Copy out the data line by line exactly, from its start to the line bearing "On a chip. No", inclusive.

**** Record set ****

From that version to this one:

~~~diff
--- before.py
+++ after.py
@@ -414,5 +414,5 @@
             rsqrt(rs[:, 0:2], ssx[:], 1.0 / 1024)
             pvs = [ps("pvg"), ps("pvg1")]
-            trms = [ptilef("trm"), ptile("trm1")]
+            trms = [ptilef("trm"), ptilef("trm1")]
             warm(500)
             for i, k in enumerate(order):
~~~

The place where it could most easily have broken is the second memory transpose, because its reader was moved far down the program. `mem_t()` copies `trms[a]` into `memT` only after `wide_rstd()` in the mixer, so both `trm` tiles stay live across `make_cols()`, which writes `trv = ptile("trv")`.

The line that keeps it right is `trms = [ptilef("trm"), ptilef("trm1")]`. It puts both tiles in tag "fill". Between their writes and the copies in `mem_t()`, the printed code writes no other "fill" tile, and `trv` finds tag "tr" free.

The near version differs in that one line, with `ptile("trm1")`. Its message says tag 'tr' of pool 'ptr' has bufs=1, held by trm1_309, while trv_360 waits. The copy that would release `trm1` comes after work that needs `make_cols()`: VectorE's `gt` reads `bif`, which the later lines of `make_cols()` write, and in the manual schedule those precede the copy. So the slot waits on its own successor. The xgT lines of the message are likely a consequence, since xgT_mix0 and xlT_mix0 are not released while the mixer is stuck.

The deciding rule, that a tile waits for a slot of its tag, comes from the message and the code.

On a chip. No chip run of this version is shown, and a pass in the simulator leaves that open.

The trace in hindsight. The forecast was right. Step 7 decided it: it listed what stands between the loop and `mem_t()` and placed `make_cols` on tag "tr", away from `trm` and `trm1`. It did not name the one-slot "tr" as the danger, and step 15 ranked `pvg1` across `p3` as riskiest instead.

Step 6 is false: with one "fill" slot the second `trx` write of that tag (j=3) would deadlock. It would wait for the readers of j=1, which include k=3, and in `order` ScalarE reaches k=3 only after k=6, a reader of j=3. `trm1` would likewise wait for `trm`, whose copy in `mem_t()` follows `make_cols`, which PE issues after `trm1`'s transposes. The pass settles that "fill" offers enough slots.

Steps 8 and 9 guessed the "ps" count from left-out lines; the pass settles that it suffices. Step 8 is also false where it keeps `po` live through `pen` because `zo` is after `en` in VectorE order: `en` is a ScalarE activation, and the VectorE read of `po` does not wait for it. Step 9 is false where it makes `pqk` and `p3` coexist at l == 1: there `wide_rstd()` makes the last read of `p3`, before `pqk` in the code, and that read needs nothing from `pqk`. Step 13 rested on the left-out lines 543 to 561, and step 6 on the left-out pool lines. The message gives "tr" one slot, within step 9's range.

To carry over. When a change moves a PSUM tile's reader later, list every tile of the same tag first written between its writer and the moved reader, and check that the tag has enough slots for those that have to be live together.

****

_Exercise answer_
From that version to this one:

~~~diff
--- before.py
+++ after.py
@@ -414,5 +414,5 @@
             rsqrt(rs[:, 0:2], ssx[:], 1.0 / 1024)
             pvs = [ps("pvg"), ps("pvg1")]
-            trms = [ptilef("trm"), ptile("trm1")]
+            trms = [ptilef("trm"), ptilef("trm1")]
             warm(500)
             for i, k in enumerate(order):
~~~

The place where it could most easily have broken is the second memory transpose, because its reader was moved far down the program. `mem_t()` copies `trms[a]` into `memT` only after `wide_rstd()` in the mixer, so both `trm` tiles stay live across `make_cols()`, which writes `trv = ptile("trv")`.

The line that keeps it right is `trms = [ptilef("trm"), ptilef("trm1")]`. It puts both tiles in tag "fill". Between their writes and the copies in `mem_t()`, the printed code writes no other "fill" tile, and `trv` finds tag "tr" free.

The near version differs in that one line, with `ptile("trm1")`. Its message says tag 'tr' of pool 'ptr' has bufs=1, held by trm1_309, while trv_360 waits. The copy that would release `trm1` comes after work that needs `make_cols()`: VectorE's `gt` reads `bif`, which the later lines of `make_cols()` write, and in the manual schedule those precede the copy. So the slot waits on its own successor. The xgT lines of the message are likely a consequence, since xgT_mix0 and xlT_mix0 are not released while the mixer is stuck.

The deciding rule, that a tile waits for a slot of its tag, comes from the message and the code.

On a chip. No chip run of this version is shown, and a pass in the simulator leaves that open.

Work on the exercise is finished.